Assignment: Note each line in the data below that holds "return", and copy it.

-*-*-

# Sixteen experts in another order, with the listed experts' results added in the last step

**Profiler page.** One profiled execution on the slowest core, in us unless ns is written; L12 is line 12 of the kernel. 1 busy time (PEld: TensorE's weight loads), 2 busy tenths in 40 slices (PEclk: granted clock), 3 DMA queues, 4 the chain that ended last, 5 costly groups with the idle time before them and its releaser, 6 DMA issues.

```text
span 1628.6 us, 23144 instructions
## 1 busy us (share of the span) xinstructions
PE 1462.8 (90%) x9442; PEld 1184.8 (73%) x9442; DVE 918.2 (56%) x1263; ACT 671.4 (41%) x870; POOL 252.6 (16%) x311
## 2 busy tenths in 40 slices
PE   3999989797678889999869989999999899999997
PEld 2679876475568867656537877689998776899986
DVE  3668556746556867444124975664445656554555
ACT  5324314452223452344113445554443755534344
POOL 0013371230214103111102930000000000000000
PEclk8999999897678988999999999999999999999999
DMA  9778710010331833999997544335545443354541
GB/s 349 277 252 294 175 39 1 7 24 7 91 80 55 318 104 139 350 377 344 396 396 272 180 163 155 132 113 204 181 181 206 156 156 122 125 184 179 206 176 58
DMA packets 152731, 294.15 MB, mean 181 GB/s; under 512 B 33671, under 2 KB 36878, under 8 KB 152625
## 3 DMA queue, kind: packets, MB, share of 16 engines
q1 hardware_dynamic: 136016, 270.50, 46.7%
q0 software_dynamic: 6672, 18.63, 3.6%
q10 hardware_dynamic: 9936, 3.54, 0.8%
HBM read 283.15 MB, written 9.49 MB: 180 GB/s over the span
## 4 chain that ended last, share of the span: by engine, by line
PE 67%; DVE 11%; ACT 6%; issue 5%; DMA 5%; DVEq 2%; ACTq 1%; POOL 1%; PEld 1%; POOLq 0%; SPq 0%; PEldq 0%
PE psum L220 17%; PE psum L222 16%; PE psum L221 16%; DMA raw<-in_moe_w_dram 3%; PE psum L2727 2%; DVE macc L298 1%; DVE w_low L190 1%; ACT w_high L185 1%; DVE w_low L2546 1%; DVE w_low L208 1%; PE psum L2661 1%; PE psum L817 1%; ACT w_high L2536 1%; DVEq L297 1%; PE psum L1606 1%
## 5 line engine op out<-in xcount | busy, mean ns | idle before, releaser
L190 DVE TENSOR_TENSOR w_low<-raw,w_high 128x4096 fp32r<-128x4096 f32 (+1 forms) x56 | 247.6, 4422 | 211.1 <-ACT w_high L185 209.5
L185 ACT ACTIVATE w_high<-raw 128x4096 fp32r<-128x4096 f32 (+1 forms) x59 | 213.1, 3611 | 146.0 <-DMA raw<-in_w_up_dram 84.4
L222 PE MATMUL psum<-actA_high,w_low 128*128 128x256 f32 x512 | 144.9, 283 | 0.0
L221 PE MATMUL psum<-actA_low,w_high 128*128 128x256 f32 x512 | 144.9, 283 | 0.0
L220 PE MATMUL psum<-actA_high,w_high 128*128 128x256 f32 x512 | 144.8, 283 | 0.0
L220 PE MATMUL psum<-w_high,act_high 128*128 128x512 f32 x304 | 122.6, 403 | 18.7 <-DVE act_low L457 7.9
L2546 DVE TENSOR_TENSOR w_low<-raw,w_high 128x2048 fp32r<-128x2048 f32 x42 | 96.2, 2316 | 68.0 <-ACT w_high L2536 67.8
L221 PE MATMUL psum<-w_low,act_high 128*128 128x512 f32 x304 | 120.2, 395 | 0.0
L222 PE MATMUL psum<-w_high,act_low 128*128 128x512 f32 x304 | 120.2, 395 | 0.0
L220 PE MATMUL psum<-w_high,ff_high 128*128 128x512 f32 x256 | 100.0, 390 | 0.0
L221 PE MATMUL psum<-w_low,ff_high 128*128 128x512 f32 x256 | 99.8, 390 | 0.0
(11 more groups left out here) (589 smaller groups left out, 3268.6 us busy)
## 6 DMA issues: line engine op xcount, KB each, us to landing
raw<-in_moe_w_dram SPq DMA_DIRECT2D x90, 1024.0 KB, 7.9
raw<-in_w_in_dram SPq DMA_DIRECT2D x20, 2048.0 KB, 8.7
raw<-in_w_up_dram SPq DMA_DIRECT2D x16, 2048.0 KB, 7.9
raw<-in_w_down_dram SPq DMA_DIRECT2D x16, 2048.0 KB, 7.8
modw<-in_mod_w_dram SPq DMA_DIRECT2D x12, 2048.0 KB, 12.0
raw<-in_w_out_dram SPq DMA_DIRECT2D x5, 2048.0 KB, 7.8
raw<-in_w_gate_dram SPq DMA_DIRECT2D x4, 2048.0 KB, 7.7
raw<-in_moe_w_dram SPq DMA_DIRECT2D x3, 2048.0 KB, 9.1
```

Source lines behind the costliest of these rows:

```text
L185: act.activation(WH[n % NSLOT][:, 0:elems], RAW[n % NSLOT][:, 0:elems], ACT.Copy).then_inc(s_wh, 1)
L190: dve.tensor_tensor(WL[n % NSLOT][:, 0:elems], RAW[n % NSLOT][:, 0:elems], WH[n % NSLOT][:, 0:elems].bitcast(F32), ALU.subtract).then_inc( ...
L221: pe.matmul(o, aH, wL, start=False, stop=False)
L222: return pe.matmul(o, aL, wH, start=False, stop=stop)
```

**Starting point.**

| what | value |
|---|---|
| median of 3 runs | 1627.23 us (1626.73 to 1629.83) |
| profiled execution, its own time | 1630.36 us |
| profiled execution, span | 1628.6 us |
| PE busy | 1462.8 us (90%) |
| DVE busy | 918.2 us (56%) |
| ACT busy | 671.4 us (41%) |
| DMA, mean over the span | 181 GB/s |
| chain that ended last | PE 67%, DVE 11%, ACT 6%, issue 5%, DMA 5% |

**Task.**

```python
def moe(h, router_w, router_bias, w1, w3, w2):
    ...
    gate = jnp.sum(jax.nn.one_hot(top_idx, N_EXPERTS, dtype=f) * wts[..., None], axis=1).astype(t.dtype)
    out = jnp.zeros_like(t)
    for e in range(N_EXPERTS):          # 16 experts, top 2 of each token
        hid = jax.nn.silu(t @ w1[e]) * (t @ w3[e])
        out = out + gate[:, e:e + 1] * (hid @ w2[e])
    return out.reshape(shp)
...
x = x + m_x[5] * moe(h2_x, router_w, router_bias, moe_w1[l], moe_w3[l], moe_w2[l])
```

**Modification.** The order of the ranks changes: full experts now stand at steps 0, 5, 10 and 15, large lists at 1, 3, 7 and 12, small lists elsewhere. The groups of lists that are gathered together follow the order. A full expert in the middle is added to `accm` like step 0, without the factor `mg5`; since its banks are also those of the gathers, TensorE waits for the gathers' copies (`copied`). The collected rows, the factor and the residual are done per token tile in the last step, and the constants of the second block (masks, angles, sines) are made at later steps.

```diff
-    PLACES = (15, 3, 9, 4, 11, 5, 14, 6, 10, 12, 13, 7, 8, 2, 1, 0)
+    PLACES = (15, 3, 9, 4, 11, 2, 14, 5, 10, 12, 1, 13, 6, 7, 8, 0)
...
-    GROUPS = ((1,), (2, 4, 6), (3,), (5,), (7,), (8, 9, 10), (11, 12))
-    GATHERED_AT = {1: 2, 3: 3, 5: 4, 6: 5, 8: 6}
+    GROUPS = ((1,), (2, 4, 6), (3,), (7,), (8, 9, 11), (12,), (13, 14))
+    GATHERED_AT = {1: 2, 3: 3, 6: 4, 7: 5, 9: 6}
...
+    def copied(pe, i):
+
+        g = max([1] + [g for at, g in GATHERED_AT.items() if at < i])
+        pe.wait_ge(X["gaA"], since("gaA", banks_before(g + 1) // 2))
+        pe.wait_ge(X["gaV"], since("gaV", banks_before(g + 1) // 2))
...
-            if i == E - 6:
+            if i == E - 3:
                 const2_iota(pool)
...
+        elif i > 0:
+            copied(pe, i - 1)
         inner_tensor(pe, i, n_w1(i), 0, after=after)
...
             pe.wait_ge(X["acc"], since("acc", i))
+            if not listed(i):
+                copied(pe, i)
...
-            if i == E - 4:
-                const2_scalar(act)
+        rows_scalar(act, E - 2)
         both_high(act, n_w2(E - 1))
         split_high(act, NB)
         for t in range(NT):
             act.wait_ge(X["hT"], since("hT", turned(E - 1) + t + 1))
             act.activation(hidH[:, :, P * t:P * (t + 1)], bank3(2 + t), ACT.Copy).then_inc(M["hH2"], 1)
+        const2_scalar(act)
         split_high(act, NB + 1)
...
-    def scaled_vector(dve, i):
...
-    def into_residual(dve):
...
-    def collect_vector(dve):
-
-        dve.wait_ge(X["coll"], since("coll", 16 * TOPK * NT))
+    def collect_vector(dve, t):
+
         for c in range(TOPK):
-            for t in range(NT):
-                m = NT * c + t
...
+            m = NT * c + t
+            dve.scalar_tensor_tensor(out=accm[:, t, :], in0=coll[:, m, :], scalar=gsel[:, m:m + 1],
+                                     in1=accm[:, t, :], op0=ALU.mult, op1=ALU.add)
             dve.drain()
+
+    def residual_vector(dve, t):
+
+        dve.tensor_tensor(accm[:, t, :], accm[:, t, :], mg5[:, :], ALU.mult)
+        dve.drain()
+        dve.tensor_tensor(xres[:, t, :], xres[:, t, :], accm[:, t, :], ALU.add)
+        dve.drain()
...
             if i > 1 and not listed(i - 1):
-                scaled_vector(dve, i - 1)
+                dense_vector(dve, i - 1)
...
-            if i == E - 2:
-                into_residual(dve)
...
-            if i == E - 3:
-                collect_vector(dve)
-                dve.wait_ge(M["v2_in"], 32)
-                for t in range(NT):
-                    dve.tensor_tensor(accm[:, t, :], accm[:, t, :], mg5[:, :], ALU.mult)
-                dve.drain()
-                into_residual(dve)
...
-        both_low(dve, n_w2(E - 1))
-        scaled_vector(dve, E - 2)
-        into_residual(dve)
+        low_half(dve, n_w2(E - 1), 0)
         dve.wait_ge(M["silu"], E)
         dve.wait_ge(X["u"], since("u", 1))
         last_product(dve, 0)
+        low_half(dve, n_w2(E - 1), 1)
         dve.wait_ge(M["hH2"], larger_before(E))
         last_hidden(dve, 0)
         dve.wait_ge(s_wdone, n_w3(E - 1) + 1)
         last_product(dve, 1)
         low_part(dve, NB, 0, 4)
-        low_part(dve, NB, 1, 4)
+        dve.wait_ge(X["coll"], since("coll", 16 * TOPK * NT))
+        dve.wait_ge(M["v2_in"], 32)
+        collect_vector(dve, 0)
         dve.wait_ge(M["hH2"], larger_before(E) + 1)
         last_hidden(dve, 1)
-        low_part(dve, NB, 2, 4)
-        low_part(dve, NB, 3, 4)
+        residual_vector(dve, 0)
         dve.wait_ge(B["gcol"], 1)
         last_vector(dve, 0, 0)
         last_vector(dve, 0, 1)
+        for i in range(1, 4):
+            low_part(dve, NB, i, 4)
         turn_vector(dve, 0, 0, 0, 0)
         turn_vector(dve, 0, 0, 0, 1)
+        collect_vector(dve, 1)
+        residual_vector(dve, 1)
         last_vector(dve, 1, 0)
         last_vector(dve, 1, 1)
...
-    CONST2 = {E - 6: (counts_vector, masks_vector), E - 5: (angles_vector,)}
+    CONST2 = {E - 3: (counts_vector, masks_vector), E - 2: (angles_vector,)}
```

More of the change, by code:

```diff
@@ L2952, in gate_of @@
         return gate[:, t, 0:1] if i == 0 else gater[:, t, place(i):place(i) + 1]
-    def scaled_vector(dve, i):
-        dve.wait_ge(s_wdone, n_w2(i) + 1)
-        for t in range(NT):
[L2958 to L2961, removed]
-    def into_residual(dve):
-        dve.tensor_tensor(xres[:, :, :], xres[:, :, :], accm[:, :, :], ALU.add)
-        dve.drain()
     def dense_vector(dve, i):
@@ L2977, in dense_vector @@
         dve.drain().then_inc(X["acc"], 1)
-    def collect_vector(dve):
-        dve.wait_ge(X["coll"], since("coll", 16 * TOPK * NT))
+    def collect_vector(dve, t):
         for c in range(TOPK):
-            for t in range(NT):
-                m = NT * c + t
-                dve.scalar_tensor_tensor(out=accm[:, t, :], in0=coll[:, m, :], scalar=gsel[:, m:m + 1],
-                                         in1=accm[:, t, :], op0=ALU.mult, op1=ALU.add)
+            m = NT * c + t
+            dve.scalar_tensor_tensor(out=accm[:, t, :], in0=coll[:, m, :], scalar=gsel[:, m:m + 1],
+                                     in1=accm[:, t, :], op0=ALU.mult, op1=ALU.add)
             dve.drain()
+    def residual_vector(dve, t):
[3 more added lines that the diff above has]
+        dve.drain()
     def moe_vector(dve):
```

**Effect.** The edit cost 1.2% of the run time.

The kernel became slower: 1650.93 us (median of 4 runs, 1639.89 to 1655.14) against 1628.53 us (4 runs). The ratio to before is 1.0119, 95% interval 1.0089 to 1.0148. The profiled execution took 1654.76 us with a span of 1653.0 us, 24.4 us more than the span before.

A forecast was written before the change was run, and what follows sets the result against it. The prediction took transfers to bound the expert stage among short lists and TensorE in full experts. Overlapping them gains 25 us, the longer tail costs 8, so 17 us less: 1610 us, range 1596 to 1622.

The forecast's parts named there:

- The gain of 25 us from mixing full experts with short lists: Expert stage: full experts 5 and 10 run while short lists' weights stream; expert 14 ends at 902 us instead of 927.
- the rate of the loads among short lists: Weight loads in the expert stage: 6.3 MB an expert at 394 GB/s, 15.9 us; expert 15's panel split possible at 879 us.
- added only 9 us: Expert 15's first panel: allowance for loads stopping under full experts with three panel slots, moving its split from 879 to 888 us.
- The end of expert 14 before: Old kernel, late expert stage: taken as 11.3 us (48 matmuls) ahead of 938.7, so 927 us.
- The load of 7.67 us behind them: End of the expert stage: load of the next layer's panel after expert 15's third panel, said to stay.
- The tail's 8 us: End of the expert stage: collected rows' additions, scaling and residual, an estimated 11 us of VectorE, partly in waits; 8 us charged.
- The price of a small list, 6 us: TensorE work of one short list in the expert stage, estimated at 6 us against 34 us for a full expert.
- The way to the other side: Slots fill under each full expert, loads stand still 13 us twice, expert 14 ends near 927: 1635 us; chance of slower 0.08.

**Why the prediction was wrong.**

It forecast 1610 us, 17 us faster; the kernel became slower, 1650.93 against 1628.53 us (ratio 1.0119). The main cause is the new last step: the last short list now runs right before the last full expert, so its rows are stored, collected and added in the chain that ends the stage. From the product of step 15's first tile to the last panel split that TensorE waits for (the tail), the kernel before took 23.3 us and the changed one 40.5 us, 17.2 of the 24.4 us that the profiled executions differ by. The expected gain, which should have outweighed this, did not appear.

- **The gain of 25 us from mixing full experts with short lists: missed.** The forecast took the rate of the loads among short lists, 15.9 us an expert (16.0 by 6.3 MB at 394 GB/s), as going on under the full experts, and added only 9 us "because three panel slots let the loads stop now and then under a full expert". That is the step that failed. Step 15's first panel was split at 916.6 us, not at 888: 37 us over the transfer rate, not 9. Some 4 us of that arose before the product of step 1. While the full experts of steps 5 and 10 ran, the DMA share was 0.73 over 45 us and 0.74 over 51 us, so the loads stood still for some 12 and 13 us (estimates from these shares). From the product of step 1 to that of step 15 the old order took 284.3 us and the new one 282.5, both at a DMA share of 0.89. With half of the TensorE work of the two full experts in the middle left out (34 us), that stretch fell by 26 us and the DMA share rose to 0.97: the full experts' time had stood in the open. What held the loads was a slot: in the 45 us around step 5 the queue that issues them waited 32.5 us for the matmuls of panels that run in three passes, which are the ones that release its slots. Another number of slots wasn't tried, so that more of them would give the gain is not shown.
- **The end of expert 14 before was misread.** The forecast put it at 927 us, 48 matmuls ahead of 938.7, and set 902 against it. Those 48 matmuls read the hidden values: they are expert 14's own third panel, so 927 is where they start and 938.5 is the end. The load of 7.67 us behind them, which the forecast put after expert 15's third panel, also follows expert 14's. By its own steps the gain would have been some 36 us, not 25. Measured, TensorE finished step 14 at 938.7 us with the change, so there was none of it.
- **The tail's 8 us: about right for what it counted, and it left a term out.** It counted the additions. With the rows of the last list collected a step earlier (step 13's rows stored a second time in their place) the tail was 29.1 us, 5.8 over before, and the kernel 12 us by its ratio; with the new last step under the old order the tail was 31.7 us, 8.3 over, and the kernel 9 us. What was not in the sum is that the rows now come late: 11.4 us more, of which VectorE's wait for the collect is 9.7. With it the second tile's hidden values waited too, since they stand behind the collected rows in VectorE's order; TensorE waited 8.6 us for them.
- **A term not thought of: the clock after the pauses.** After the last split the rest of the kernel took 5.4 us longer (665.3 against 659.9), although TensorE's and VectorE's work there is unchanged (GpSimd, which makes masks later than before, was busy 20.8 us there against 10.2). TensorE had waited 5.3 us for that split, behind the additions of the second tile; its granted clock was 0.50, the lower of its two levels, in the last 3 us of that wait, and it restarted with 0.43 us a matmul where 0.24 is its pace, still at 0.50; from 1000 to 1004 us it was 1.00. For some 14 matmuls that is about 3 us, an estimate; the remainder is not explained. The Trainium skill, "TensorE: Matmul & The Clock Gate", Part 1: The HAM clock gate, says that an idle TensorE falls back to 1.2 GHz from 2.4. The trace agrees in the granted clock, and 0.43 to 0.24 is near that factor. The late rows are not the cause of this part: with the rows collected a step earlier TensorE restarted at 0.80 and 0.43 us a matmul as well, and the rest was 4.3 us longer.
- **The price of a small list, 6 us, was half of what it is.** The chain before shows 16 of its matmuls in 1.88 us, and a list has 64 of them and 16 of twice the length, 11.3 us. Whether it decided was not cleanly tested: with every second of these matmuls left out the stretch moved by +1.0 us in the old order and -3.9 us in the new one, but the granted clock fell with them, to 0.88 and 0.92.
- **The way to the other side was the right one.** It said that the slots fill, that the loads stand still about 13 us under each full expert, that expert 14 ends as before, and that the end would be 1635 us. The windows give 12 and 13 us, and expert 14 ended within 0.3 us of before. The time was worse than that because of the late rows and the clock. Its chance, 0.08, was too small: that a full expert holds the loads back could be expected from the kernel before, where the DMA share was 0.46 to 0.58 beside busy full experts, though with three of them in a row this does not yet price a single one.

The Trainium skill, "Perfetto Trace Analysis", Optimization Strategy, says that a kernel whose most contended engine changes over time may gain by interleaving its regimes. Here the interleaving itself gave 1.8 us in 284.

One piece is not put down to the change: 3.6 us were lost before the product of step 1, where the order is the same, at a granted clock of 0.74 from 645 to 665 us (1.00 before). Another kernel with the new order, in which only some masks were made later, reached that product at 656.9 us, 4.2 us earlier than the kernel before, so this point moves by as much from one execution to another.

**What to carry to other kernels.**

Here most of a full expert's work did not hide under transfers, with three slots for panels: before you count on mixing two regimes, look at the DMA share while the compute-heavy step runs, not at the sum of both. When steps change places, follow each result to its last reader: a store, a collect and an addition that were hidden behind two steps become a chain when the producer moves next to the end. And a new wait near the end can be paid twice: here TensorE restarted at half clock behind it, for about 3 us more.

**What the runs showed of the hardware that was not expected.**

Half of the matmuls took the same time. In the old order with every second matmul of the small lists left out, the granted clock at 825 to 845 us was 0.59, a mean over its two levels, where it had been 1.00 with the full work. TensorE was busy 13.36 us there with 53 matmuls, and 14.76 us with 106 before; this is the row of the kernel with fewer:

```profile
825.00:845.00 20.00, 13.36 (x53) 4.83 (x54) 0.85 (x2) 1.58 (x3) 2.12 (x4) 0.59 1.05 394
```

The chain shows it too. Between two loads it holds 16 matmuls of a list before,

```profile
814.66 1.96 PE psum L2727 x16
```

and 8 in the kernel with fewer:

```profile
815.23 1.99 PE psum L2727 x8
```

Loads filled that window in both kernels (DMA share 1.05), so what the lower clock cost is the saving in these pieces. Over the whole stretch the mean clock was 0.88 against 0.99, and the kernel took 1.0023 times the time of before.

-*-*-

Written response:
L222: return pe.matmul(o, aL, wH, start=False, stop=stop)
    return out.reshape(shp)
         return gate[:, t, 0:1] if i == 0 else gater[:, t, place(i):place(i) + 1]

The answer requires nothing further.